To do: What you return should be every line of the material, unchanged.

Source material:
-=-=-=-=-

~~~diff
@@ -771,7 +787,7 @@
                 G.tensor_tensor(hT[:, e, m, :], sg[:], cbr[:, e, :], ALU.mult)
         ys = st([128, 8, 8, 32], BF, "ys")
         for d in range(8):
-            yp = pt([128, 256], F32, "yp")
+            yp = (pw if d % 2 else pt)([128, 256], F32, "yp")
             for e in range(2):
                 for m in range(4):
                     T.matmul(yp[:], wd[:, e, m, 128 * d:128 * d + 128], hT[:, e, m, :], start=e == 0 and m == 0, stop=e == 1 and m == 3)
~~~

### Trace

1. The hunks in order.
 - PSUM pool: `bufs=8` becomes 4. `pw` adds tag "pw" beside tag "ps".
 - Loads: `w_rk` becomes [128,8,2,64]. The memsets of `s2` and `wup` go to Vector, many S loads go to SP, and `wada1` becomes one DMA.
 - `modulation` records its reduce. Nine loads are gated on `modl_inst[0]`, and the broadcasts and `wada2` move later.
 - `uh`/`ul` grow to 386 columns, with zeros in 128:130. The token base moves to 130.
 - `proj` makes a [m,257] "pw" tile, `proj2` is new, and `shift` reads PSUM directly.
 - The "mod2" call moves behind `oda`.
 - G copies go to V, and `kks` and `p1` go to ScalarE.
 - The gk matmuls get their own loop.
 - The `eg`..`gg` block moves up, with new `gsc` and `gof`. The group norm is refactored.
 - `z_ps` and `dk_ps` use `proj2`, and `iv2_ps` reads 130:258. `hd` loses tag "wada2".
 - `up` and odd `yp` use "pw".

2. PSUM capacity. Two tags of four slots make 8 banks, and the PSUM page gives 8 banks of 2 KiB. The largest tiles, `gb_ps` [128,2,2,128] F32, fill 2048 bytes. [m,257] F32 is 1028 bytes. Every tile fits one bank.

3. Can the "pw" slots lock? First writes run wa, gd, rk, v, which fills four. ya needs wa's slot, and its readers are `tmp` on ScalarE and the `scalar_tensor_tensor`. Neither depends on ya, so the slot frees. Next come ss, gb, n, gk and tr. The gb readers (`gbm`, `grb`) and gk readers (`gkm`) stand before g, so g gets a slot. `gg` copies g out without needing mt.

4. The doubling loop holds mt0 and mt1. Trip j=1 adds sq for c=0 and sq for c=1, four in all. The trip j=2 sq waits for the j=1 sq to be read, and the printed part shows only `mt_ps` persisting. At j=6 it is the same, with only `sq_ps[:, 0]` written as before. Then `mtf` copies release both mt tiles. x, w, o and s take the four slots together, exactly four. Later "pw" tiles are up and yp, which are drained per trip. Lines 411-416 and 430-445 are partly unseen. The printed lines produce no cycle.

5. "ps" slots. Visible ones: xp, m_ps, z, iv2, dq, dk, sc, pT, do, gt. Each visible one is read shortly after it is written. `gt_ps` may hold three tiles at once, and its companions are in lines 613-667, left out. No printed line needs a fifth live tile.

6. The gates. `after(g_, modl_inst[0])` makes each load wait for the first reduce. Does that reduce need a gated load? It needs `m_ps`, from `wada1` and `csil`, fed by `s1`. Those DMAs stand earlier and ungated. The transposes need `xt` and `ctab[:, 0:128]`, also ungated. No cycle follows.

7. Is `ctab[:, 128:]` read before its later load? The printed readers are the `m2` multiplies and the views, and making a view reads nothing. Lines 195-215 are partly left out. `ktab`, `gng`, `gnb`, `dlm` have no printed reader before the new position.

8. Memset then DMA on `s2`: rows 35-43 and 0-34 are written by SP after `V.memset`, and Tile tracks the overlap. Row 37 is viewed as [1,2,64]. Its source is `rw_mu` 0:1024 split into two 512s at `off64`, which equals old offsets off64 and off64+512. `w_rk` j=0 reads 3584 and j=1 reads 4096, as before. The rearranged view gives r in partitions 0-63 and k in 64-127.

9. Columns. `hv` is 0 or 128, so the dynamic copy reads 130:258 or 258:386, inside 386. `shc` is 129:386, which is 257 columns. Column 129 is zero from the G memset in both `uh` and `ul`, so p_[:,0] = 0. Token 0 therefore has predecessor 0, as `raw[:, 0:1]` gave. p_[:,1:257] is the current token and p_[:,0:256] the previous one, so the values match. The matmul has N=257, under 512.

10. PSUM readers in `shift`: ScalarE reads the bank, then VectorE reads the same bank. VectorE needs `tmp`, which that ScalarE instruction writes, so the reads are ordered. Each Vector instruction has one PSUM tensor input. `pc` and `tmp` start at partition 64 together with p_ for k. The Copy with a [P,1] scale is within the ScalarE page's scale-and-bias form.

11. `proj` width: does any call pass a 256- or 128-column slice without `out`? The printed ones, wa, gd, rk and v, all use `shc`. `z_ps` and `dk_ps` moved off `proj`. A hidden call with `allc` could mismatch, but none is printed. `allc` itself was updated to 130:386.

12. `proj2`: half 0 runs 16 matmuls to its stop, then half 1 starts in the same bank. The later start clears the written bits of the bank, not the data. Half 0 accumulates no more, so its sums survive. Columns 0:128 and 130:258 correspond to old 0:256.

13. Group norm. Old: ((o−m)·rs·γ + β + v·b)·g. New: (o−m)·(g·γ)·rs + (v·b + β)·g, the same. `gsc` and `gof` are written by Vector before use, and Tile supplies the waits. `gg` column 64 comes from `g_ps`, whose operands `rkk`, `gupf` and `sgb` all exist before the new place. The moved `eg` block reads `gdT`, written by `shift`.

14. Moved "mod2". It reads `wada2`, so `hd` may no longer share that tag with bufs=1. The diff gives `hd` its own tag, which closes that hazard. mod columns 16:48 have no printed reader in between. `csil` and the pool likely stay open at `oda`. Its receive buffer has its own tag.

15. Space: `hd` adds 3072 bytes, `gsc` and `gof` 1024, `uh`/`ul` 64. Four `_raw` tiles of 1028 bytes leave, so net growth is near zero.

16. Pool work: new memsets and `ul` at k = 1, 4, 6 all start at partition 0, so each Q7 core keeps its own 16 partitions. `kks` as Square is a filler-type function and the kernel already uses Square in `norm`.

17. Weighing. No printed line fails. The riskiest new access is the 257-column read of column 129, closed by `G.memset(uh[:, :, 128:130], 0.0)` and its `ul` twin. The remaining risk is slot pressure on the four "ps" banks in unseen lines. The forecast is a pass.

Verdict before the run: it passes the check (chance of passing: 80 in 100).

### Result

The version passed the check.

-=-=-=-=-

Response to the exercise:
~~~diff
@@ -771,7 +787,7 @@
                 G.tensor_tensor(hT[:, e, m, :], sg[:], cbr[:, e, :], ALU.mult)
         ys = st([128, 8, 8, 32], BF, "ys")
         for d in range(8):
-            yp = pt([128, 256], F32, "yp")
+            yp = (pw if d % 2 else pt)([128, 256], F32, "yp")
             for e in range(2):
                 for m in range(4):
                     T.matmul(yp[:], wd[:, e, m, 128 * d:128 * d + 128], hT[:, e, m, :], start=e == 0 and m == 0, stop=e == 1 and m == 3)
~~~

### Trace

1. The hunks in order.
 - PSUM pool: `bufs=8` becomes 4. `pw` adds tag "pw" beside tag "ps".
 - Loads: `w_rk` becomes [128,8,2,64]. The memsets of `s2` and `wup` go to Vector, many S loads go to SP, and `wada1` becomes one DMA.
 - `modulation` records its reduce. Nine loads are gated on `modl_inst[0]`, and the broadcasts and `wada2` move later.
 - `uh`/`ul` grow to 386 columns, with zeros in 128:130. The token base moves to 130.
 - `proj` makes a [m,257] "pw" tile, `proj2` is new, and `shift` reads PSUM directly.
 - The "mod2" call moves behind `oda`.
 - G copies go to V, and `kks` and `p1` go to ScalarE.
 - The gk matmuls get their own loop.
 - The `eg`..`gg` block moves up, with new `gsc` and `gof`. The group norm is refactored.
 - `z_ps` and `dk_ps` use `proj2`, and `iv2_ps` reads 130:258. `hd` loses tag "wada2".
 - `up` and odd `yp` use "pw".

2. PSUM capacity. Two tags of four slots make 8 banks, and the PSUM page gives 8 banks of 2 KiB. The largest tiles, `gb_ps` [128,2,2,128] F32, fill 2048 bytes. [m,257] F32 is 1028 bytes. Every tile fits one bank.

3. Can the "pw" slots lock? First writes run wa, gd, rk, v, which fills four. ya needs wa's slot, and its readers are `tmp` on ScalarE and the `scalar_tensor_tensor`. Neither depends on ya, so the slot frees. Next come ss, gb, n, gk and tr. The gb readers (`gbm`, `grb`) and gk readers (`gkm`) stand before g, so g gets a slot. `gg` copies g out without needing mt.

4. The doubling loop holds mt0 and mt1. Trip j=1 adds sq for c=0 and sq for c=1, four in all. The trip j=2 sq waits for the j=1 sq to be read, and the printed part shows only `mt_ps` persisting. At j=6 it is the same, with only `sq_ps[:, 0]` written as before. Then `mtf` copies release both mt tiles. x, w, o and s take the four slots together, exactly four. Later "pw" tiles are up and yp, which are drained per trip. Lines 411-416 and 430-445 are partly unseen. The printed lines produce no cycle.

5. "ps" slots. Visible ones: xp, m_ps, z, iv2, dq, dk, sc, pT, do, gt. Each visible one is read shortly after it is written. `gt_ps` may hold three tiles at once, and its companions are in lines 613-667, left out. No printed line needs a fifth live tile.

6. The gates. `after(g_, modl_inst[0])` makes each load wait for the first reduce. Does that reduce need a gated load? It needs `m_ps`, from `wada1` and `csil`, fed by `s1`. Those DMAs stand earlier and ungated. The transposes need `xt` and `ctab[:, 0:128]`, also ungated. No cycle follows.

7. Is `ctab[:, 128:]` read before its later load? The printed readers are the `m2` multiplies and the views, and making a view reads nothing. Lines 195-215 are partly left out. `ktab`, `gng`, `gnb`, `dlm` have no printed reader before the new position.

8. Memset then DMA on `s2`: rows 35-43 and 0-34 are written by SP after `V.memset`, and Tile tracks the overlap. Row 37 is viewed as [1,2,64]. Its source is `rw_mu` 0:1024 split into two 512s at `off64`, which equals old offsets off64 and off64+512. `w_rk` j=0 reads 3584 and j=1 reads 4096, as before. The rearranged view gives r in partitions 0-63 and k in 64-127.

9. Columns. `hv` is 0 or 128, so the dynamic copy reads 130:258 or 258:386, inside 386. `shc` is 129:386, which is 257 columns. Column 129 is zero from the G memset in both `uh` and `ul`, so p_[:,0] = 0. Token 0 therefore has predecessor 0, as `raw[:, 0:1]` gave. p_[:,1:257] is the current token and p_[:,0:256] the previous one, so the values match. The matmul has N=257, under 512.

10. PSUM readers in `shift`: ScalarE reads the bank, then VectorE reads the same bank. VectorE needs `tmp`, which that ScalarE instruction writes, so the reads are ordered. Each Vector instruction has one PSUM tensor input. `pc` and `tmp` start at partition 64 together with p_ for k. The Copy with a [P,1] scale is within the ScalarE page's scale-and-bias form.

11. `proj` width: does any call pass a 256- or 128-column slice without `out`? The printed ones, wa, gd, rk and v, all use `shc`. `z_ps` and `dk_ps` moved off `proj`. A hidden call with `allc` could mismatch, but none is printed. `allc` itself was updated to 130:386.

12. `proj2`: half 0 runs 16 matmuls to its stop, then half 1 starts in the same bank. The later start clears the written bits of the bank, not the data. Half 0 accumulates no more, so its sums survive. Columns 0:128 and 130:258 correspond to old 0:256.

13. Group norm. Old: ((o−m)·rs·γ + β + v·b)·g. New: (o−m)·(g·γ)·rs + (v·b + β)·g, the same. `gsc` and `gof` are written by Vector before use, and Tile supplies the waits. `gg` column 64 comes from `g_ps`, whose operands `rkk`, `gupf` and `sgb` all exist before the new place. The moved `eg` block reads `gdT`, written by `shift`.

14. Moved "mod2". It reads `wada2`, so `hd` may no longer share that tag with bufs=1. The diff gives `hd` its own tag, which closes that hazard. mod columns 16:48 have no printed reader in between. `csil` and the pool likely stay open at `oda`. Its receive buffer has its own tag.

15. Space: `hd` adds 3072 bytes, `gsc` and `gof` 1024, `uh`/`ul` 64. Four `_raw` tiles of 1028 bytes leave, so net growth is near zero.

16. Pool work: new memsets and `ul` at k = 1, 4, 6 all start at partition 0, so each Q7 core keeps its own 16 partitions. `kks` as Square is a filler-type function and the kernel already uses Square in `norm`.

17. Weighing. No printed line fails. The riskiest new access is the 257-column read of column 129, closed by `G.memset(uh[:, :, 128:130], 0.0)` and its `ul` twin. The remaining risk is slot pressure on the four "ps" banks in unseen lines. The forecast is a pass.

Verdict before the run: it passes the check (chance of passing: 80 in 100).

### Result

The version passed the check.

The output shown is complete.